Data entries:
---*---

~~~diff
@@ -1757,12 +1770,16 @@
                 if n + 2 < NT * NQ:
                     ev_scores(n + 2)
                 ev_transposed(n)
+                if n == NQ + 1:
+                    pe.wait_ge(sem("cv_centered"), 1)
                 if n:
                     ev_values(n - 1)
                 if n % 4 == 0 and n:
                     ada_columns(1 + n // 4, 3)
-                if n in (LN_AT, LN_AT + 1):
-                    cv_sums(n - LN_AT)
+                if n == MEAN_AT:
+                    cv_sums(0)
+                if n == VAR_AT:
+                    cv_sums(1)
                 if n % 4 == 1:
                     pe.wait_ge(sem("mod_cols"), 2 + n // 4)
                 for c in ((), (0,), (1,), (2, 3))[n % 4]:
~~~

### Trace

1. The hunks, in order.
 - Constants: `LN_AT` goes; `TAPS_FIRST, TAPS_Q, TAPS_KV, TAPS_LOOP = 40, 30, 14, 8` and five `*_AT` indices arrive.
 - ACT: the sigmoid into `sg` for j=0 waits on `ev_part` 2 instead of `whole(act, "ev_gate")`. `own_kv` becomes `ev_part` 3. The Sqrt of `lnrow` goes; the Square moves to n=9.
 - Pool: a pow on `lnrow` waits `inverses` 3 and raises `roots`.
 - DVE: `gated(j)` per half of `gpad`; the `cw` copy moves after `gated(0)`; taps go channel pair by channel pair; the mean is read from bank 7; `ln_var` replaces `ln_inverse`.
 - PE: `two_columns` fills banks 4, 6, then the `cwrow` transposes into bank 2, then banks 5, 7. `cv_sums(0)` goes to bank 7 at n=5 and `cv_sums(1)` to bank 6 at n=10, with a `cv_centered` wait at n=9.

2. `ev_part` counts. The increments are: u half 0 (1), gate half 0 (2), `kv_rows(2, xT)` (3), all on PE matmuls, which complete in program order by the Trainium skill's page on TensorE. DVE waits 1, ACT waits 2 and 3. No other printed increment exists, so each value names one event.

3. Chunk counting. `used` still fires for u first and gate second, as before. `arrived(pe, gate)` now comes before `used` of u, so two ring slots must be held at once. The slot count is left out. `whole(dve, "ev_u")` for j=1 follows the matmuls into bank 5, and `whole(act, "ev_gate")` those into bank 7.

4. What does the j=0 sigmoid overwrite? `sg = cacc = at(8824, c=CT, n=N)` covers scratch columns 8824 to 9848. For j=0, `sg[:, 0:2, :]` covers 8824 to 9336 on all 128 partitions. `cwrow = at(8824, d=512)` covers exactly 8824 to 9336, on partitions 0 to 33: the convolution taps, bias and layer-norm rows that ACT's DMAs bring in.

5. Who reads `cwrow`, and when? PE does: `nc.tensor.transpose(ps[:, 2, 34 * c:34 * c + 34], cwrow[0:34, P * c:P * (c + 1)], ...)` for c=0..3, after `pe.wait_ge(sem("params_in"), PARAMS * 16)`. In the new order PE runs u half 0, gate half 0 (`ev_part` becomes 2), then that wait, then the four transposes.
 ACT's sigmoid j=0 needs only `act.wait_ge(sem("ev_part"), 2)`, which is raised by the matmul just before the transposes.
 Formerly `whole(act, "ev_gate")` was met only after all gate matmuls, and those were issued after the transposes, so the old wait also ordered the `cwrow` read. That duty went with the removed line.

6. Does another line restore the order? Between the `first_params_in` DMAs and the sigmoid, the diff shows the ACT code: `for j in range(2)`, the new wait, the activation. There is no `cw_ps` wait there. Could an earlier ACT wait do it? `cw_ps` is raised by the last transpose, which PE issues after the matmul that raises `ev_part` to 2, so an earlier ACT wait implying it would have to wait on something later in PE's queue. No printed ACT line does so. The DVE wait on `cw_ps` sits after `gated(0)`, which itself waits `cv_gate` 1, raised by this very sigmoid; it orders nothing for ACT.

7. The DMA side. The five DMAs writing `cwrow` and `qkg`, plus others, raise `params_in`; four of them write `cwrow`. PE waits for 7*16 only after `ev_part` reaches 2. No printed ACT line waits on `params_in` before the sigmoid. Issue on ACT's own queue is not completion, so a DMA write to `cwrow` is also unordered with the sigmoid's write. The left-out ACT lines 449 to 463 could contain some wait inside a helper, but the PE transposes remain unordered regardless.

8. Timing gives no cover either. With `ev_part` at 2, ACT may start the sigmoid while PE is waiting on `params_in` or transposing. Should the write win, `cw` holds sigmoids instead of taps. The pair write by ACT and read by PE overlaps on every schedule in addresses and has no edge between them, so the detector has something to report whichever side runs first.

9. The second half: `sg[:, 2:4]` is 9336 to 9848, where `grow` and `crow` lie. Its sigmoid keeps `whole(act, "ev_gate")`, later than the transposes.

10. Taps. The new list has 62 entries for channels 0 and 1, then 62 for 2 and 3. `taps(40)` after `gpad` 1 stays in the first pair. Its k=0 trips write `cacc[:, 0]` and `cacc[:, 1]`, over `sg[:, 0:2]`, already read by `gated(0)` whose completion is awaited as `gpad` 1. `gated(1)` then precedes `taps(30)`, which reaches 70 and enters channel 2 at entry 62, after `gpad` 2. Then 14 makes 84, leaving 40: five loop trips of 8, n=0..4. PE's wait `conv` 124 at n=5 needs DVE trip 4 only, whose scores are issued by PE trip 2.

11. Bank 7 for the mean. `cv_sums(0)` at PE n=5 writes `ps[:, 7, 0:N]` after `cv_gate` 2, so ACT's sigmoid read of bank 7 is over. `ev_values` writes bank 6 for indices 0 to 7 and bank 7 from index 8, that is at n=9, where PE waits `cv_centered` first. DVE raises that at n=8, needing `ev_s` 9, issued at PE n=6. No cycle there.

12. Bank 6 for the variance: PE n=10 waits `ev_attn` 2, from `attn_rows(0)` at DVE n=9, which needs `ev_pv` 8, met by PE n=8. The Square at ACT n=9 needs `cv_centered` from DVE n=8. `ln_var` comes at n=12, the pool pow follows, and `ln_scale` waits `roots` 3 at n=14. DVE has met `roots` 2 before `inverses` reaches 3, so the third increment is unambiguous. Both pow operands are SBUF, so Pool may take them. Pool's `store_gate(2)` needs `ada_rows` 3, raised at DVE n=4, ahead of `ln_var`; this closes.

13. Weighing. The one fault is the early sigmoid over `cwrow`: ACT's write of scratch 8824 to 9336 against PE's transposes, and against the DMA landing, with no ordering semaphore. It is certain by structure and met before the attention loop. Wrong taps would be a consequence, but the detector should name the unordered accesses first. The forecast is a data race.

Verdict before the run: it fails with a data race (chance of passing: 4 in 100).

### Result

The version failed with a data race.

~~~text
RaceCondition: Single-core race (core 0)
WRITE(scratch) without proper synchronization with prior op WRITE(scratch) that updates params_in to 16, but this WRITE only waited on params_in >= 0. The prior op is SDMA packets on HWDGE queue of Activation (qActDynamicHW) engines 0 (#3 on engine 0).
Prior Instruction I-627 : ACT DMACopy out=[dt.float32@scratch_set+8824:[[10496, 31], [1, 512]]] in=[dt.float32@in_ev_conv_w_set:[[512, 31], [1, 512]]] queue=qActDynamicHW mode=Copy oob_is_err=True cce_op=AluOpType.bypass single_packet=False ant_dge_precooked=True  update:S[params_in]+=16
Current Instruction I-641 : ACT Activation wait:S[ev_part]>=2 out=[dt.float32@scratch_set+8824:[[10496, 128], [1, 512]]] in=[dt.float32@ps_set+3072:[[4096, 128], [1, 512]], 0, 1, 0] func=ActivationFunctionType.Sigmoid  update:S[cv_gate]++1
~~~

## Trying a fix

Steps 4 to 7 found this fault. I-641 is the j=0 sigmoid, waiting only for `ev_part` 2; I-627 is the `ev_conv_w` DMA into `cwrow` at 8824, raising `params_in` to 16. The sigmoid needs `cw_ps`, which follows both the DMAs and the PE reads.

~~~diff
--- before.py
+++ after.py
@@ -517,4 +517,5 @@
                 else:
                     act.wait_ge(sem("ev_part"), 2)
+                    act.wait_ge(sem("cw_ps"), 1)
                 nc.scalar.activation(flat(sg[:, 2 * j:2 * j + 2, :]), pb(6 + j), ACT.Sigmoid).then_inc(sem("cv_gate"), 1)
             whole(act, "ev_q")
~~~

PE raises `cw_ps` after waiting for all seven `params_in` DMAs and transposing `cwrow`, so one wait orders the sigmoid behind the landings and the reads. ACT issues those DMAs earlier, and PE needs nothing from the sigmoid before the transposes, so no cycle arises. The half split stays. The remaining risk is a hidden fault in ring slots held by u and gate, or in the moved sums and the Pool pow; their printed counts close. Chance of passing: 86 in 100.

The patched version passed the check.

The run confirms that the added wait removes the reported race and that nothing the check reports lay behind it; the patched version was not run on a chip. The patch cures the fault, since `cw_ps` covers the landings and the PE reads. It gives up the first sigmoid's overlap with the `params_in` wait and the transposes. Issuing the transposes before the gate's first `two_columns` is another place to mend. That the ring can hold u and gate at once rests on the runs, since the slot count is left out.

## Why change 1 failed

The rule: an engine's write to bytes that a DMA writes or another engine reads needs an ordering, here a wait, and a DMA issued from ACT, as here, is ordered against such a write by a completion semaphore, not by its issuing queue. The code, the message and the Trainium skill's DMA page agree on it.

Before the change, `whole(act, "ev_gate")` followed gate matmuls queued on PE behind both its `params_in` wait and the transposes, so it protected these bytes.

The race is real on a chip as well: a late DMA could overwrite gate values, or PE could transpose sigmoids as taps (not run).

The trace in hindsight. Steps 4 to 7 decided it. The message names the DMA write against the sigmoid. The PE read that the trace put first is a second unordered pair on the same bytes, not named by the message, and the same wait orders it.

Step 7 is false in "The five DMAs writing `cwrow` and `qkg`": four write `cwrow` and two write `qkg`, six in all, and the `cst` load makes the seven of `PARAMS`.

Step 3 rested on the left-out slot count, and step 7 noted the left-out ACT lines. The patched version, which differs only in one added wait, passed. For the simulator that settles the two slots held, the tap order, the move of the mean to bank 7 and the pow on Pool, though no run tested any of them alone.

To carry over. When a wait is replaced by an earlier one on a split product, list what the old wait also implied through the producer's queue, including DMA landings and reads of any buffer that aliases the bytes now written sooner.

---*---

Work instruction ::
List all lines above in which the string "Square" appears.

Written solution ::
 - ACT: the sigmoid into `sg` for j=0 waits on `ev_part` 2 instead of `whole(act, "ev_gate")`. `own_kv` becomes `ev_part` 3. The Sqrt of `lnrow` goes; the Square moves to n=9.
12. Bank 6 for the variance: PE n=10 waits `ev_attn` 2, from `attn_rows(0)` at DVE n=9, which needs `ev_pv` 8, met by PE n=8. The Square at ACT n=9 needs `cv_centered` from DVE n=8. `ln_var` comes at n=12, the pool pow follows, and `ln_scale` waits `roots` 3 at n=14. DVE has met `roots` 2 before `inverses` reaches 3, so the third increment is unambiguous. Both pow operands are SBUF, so Pool may take them. Pool's `store_gate(2)` needs `ada_rows` 3, raised at DVE n=4, ahead of `ln_var`; this closes.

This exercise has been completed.